▶ [Directions]:
Go through the listing below and state how many of its lines include "stop". Write only that number.

------

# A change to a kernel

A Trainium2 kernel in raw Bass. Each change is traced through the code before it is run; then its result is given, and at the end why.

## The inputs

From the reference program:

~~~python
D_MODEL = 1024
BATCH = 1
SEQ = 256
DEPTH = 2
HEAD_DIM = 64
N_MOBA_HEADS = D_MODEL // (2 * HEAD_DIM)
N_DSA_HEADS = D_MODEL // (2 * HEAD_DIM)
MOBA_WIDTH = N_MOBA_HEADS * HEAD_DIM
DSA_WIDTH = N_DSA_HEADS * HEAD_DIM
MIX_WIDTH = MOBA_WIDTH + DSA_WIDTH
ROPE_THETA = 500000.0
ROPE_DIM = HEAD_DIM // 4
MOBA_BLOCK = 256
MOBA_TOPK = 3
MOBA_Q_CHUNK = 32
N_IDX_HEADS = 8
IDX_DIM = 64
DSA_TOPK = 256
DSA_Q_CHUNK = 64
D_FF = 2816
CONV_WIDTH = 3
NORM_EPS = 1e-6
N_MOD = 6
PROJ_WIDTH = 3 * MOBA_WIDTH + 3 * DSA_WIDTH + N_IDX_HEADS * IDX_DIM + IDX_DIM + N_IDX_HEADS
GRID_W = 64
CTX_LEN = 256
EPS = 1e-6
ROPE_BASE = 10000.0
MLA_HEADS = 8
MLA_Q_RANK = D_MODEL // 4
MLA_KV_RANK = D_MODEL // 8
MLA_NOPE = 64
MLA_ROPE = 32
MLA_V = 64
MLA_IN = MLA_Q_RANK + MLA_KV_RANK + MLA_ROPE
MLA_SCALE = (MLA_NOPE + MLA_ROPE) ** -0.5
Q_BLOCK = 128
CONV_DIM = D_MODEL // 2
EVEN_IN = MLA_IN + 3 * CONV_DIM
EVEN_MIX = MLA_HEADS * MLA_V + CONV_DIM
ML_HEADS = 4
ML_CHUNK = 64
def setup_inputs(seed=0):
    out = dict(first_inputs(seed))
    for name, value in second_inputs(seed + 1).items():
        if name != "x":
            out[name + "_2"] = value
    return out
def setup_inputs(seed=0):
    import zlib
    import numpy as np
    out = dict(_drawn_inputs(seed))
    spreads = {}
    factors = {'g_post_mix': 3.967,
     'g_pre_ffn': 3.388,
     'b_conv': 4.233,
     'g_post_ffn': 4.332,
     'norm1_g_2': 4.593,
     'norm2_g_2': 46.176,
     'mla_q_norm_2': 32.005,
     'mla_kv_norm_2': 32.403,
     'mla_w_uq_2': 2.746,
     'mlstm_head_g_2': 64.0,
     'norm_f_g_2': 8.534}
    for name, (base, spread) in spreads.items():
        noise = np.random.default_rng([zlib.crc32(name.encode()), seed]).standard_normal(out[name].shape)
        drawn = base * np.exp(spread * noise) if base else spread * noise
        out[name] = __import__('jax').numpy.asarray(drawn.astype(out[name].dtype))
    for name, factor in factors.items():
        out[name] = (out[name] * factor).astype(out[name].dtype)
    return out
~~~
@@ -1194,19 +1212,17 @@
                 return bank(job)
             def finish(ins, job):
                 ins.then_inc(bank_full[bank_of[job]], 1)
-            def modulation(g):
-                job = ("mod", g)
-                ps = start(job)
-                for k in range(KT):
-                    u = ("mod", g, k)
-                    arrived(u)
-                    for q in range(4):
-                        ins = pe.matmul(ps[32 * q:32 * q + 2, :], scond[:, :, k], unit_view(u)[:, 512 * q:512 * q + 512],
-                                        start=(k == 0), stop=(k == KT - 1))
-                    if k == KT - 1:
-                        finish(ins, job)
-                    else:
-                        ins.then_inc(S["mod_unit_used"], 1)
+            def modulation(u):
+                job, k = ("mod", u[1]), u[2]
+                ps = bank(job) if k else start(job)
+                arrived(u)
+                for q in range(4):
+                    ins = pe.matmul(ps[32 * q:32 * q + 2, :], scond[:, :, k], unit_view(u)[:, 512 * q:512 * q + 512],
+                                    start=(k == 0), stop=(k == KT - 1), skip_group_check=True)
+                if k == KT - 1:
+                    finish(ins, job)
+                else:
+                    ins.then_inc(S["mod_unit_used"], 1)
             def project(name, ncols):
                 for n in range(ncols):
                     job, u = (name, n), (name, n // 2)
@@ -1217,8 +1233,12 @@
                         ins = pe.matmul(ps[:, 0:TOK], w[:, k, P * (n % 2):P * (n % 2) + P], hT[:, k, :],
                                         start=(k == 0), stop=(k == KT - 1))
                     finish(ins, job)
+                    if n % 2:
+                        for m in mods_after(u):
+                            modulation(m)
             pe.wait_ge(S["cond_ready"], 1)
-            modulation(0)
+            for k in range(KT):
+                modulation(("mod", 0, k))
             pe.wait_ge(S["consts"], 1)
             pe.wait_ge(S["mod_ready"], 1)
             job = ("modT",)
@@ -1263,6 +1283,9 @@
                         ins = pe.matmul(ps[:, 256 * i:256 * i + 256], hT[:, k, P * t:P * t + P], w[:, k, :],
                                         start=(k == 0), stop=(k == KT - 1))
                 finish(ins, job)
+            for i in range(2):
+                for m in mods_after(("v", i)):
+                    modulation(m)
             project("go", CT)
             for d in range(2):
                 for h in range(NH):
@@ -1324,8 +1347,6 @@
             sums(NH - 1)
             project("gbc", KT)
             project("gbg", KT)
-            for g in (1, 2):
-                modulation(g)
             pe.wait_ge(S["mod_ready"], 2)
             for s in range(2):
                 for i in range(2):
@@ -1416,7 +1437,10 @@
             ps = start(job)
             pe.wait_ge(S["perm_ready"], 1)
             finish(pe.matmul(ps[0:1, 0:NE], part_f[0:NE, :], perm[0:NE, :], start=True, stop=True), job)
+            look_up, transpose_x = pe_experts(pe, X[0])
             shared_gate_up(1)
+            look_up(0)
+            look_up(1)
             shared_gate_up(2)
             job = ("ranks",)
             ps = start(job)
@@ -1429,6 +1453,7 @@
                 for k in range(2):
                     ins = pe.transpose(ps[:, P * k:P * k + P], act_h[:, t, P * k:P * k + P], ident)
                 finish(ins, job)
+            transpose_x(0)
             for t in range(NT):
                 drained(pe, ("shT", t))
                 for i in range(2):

------

▶ [Result for this exercise]:
5